EXERCISE BRIEF: Beneath this line are the data; copy exactly the part of them that opens with the line containing "- near 20 us: When" and closes with the line containing "in its size.**", and only that part.

DATA Start Marker

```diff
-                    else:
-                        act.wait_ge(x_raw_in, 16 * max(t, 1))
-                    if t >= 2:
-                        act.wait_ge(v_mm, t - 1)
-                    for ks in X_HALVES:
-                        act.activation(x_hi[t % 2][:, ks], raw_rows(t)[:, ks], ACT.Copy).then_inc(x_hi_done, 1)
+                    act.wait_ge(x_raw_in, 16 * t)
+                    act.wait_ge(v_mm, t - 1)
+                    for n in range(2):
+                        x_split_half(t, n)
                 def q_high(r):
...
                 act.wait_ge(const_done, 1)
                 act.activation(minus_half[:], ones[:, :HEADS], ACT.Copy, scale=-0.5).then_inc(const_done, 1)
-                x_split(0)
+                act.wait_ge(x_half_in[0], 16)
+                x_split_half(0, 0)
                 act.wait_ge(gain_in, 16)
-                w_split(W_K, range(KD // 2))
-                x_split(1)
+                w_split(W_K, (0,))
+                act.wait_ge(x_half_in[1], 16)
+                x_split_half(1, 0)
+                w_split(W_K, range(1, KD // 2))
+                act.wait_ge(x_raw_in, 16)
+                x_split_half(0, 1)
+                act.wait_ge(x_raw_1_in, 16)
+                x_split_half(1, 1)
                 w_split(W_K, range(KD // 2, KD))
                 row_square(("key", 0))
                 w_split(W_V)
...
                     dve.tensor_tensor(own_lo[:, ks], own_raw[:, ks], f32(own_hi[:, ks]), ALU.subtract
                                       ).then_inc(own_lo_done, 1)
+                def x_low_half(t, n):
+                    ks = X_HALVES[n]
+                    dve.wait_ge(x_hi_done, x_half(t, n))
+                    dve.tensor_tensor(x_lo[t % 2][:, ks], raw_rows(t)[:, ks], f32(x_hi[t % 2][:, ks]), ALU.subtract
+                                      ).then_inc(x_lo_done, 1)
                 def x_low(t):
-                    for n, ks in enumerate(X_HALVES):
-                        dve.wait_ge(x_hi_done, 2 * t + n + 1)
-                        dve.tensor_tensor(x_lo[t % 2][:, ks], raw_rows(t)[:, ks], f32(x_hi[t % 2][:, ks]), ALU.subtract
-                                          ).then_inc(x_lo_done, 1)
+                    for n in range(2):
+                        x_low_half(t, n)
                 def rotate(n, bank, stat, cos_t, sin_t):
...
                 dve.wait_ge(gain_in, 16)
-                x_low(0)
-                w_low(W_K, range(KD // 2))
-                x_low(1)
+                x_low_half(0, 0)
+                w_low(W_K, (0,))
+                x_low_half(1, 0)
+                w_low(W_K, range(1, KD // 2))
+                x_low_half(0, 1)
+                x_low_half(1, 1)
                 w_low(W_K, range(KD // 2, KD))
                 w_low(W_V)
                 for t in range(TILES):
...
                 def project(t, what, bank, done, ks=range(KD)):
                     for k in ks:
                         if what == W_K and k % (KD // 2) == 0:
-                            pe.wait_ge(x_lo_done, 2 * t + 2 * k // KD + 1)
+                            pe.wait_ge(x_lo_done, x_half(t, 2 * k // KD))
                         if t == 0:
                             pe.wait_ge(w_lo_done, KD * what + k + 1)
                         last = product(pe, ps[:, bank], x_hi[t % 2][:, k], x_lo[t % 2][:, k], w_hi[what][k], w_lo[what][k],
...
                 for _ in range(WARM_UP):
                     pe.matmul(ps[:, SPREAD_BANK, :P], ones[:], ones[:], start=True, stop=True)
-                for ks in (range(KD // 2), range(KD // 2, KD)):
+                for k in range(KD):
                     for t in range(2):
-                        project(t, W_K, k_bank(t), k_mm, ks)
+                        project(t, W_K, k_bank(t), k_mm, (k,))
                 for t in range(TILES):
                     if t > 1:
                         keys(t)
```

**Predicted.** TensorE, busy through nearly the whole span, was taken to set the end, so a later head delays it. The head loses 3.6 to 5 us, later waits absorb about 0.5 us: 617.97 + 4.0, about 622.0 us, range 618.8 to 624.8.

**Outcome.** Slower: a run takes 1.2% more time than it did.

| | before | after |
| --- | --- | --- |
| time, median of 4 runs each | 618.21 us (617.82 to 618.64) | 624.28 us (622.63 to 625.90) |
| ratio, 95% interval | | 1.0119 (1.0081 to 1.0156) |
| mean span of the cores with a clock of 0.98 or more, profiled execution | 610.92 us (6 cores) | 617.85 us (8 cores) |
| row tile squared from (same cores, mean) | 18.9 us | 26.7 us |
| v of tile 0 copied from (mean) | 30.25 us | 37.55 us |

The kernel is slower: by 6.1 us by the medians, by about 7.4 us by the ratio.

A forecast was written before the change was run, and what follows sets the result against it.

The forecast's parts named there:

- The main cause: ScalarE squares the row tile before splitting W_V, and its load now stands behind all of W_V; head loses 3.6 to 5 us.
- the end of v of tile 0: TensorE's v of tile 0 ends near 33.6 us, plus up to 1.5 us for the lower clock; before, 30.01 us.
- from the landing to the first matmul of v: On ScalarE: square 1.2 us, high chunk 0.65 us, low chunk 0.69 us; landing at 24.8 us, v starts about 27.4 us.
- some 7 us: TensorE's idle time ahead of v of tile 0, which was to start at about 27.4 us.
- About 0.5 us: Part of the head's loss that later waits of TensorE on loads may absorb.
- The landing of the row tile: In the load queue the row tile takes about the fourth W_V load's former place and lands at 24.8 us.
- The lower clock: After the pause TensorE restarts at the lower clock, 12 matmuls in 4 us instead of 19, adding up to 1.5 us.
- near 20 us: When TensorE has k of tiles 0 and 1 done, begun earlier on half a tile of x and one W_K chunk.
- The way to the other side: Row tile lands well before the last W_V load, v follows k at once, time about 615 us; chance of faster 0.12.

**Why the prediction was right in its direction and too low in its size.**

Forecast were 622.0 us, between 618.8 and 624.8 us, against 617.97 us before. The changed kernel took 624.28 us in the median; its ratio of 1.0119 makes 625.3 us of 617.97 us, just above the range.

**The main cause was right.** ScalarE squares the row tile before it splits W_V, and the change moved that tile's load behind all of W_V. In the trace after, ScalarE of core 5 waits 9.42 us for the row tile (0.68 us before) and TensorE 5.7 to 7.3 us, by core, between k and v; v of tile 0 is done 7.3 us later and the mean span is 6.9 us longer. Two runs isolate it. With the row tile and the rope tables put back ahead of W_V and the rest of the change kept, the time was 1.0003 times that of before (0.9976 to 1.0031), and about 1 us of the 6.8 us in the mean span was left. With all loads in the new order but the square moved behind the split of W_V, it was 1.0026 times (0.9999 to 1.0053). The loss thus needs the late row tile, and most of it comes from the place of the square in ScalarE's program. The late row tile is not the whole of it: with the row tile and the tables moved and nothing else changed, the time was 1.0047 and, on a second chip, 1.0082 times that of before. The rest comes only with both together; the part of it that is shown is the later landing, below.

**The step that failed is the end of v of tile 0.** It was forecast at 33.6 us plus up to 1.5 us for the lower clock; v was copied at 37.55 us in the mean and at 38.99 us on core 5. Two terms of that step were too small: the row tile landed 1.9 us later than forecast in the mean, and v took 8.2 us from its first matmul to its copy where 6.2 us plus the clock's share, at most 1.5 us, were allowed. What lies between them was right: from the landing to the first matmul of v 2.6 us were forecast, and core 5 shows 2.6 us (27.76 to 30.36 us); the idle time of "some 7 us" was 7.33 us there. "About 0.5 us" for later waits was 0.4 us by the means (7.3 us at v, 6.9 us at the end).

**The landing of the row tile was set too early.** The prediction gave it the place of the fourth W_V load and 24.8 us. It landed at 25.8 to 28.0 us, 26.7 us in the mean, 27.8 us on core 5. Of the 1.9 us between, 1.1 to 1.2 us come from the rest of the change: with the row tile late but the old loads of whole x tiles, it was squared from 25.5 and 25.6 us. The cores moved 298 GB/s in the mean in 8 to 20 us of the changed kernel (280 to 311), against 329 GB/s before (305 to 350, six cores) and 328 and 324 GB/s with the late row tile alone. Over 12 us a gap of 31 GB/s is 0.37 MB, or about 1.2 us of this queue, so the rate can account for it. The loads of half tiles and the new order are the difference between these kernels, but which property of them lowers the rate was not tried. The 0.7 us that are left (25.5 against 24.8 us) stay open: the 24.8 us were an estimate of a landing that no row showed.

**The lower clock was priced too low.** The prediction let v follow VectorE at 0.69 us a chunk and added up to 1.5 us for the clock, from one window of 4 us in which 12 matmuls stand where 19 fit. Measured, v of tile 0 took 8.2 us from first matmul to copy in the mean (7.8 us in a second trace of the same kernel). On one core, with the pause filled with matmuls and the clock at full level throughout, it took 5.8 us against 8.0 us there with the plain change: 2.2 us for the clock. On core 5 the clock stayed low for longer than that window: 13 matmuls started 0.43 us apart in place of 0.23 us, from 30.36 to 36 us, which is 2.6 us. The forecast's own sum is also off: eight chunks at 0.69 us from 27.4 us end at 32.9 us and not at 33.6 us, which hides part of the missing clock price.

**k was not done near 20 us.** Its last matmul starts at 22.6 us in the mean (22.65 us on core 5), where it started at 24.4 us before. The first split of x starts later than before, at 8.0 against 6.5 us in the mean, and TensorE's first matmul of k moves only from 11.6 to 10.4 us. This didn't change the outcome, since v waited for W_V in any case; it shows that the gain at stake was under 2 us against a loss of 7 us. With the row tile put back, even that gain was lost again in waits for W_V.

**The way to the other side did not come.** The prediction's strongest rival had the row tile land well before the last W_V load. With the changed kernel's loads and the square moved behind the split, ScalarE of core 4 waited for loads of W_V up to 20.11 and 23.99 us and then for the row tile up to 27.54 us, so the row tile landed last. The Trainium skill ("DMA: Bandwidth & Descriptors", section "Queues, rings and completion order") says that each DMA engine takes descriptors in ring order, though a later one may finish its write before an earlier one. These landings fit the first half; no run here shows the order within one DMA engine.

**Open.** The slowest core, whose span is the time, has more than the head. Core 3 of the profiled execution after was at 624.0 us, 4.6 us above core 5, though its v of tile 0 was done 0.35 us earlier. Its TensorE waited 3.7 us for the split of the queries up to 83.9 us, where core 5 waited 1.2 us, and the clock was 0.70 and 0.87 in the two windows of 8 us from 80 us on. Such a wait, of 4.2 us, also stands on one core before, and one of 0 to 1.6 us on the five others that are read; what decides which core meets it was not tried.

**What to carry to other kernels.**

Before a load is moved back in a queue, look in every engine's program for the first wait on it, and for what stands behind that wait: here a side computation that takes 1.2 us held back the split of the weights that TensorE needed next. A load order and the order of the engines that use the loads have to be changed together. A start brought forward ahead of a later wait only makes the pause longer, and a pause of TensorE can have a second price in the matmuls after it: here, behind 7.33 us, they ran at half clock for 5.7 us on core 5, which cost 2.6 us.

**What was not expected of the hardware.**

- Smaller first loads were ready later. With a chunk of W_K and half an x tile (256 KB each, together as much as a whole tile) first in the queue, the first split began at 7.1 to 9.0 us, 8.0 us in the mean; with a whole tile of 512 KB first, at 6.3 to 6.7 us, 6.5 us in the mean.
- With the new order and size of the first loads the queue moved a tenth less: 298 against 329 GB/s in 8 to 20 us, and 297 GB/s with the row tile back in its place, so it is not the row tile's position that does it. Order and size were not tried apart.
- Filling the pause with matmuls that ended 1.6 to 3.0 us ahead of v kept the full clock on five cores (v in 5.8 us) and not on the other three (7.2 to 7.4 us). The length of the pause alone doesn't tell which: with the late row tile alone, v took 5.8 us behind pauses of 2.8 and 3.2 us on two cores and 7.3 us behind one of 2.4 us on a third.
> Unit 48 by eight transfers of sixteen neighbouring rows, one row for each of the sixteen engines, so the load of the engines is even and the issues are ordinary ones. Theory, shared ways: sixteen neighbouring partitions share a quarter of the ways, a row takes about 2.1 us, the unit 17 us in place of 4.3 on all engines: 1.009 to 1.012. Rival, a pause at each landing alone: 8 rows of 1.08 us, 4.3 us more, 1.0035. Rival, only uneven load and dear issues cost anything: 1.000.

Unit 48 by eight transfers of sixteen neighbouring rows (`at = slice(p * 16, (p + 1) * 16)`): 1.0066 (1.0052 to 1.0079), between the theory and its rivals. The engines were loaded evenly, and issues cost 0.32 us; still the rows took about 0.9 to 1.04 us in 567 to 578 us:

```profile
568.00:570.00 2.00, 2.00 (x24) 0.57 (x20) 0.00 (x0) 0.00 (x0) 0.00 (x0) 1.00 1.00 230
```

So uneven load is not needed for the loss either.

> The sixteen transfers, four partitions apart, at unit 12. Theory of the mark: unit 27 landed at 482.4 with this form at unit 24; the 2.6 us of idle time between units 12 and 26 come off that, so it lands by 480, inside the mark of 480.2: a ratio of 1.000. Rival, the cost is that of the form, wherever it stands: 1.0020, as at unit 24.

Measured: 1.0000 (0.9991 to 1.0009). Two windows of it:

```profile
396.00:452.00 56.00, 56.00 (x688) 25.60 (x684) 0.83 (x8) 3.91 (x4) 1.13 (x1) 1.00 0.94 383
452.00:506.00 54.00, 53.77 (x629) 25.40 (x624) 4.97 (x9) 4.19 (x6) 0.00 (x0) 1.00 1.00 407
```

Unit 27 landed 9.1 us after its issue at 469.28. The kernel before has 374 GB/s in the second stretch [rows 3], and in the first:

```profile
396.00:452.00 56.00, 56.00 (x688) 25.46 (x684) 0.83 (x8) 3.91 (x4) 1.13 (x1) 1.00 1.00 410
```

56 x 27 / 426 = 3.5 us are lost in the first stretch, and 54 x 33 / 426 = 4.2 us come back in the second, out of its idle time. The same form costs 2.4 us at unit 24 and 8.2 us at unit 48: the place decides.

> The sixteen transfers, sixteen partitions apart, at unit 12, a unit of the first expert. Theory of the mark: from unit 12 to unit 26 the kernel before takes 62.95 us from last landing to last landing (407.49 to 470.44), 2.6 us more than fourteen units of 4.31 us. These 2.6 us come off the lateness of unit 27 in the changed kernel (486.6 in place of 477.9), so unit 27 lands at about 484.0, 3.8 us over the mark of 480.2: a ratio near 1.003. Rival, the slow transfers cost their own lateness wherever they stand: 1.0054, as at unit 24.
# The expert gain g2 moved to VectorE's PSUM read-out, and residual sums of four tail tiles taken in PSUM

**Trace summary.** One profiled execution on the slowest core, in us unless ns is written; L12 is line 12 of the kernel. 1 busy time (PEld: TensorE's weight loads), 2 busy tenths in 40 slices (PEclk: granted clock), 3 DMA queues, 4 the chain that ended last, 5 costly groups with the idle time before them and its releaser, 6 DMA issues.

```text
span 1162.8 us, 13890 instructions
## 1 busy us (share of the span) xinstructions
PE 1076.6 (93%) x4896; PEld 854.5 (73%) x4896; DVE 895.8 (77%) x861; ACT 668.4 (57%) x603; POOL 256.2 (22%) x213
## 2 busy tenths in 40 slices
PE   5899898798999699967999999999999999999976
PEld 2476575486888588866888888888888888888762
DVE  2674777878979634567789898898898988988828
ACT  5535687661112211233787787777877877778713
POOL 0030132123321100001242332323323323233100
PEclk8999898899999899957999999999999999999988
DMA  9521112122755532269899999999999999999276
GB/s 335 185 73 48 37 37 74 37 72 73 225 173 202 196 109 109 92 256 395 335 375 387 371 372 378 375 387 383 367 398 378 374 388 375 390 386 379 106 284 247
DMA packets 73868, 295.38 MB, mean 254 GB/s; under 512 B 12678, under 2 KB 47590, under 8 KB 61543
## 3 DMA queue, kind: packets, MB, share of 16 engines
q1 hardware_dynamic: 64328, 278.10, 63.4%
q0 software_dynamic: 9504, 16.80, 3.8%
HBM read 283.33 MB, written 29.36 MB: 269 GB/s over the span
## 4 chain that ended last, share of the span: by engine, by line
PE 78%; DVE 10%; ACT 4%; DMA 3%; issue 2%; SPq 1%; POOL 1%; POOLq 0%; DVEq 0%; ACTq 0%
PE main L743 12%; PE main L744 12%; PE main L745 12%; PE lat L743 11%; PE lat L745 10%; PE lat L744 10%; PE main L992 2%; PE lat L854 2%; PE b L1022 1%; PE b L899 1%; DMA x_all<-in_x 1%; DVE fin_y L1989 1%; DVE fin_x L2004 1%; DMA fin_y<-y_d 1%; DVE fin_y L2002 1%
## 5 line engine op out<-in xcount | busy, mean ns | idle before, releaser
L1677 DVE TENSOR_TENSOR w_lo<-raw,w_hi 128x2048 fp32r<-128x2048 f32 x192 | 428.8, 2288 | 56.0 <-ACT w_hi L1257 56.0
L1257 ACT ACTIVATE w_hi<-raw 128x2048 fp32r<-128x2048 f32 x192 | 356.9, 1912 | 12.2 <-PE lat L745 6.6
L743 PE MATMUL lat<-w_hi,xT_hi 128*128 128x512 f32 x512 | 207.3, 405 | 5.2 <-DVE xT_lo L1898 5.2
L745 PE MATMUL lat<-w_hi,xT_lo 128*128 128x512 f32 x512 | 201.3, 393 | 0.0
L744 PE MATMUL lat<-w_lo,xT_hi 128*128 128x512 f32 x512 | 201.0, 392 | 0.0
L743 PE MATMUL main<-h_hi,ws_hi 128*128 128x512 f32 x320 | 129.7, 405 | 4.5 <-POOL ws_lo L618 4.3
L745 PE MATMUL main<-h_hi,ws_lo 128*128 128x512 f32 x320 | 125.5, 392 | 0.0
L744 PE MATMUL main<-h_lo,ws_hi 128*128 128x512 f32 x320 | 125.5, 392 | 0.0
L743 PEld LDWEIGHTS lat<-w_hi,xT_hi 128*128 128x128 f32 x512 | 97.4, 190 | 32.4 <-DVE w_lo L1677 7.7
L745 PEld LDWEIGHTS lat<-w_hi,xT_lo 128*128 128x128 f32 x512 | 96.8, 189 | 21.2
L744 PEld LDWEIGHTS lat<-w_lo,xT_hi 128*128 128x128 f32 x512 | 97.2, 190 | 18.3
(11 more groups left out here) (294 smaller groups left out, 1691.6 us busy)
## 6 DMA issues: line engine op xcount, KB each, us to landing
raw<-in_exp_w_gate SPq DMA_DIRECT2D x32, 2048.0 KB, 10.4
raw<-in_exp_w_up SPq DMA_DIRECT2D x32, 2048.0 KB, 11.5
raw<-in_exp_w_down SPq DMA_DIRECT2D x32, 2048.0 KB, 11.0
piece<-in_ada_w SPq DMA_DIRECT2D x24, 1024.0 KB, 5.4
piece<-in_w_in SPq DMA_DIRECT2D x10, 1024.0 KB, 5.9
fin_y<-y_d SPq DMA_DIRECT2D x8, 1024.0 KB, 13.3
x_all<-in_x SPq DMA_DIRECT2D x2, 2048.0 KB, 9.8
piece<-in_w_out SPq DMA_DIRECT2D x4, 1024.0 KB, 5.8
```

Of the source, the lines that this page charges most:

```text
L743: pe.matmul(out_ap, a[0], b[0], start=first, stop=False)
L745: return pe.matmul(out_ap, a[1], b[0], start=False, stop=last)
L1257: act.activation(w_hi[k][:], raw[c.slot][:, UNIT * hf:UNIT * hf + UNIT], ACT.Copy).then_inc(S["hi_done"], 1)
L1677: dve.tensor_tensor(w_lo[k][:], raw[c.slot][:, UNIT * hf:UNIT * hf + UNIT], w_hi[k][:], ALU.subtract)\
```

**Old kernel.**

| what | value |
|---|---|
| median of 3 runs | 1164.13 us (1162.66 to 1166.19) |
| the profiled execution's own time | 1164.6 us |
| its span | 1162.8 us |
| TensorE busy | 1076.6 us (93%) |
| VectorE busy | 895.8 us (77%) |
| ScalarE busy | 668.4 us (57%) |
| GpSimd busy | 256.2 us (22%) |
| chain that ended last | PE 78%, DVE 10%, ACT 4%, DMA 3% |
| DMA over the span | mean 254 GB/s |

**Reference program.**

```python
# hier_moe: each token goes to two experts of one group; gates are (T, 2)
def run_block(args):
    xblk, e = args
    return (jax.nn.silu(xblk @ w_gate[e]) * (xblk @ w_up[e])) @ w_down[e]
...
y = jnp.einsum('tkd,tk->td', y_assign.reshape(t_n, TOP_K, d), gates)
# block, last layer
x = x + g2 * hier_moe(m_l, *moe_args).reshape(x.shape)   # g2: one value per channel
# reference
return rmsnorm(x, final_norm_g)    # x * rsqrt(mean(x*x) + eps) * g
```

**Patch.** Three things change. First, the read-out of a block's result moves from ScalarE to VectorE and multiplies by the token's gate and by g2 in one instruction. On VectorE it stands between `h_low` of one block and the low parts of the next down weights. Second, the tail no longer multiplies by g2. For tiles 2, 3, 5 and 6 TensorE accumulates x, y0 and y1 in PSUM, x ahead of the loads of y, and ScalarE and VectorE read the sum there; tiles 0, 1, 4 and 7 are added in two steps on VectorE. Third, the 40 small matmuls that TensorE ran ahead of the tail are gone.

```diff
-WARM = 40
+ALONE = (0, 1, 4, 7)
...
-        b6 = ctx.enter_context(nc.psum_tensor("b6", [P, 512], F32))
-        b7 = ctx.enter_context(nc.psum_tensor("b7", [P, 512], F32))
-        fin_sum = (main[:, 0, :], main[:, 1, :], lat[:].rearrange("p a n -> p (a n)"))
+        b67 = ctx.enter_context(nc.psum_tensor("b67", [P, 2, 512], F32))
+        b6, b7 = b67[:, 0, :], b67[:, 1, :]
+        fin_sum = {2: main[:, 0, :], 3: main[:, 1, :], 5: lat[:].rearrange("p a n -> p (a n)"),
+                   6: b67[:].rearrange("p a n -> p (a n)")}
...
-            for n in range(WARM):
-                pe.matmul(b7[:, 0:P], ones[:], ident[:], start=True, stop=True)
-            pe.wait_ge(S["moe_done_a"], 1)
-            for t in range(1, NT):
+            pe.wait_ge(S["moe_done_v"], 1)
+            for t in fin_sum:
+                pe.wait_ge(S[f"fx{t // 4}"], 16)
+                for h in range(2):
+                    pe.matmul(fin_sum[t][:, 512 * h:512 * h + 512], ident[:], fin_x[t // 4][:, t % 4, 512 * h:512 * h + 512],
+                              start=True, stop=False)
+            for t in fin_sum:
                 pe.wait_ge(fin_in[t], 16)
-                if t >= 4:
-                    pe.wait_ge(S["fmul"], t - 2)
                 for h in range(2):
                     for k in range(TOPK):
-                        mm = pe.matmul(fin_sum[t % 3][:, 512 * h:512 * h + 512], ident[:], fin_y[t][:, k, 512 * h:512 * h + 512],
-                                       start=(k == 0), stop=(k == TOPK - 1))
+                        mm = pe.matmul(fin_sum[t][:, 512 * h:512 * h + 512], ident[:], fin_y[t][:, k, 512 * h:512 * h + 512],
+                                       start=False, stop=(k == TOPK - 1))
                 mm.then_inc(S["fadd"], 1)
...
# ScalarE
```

DATA End Marker

ANSWER TO THIS PROBLEM:
- near 20 us: When TensorE has k of tiles 0 and 1 done, begun earlier on half a tile of x and one W_K chunk.
- The way to the other side: Row tile lands well before the last W_V load, v follows k at once, time about 615 us; chance of faster 0.12.

**Why the prediction was right in its direction and too low in its size.**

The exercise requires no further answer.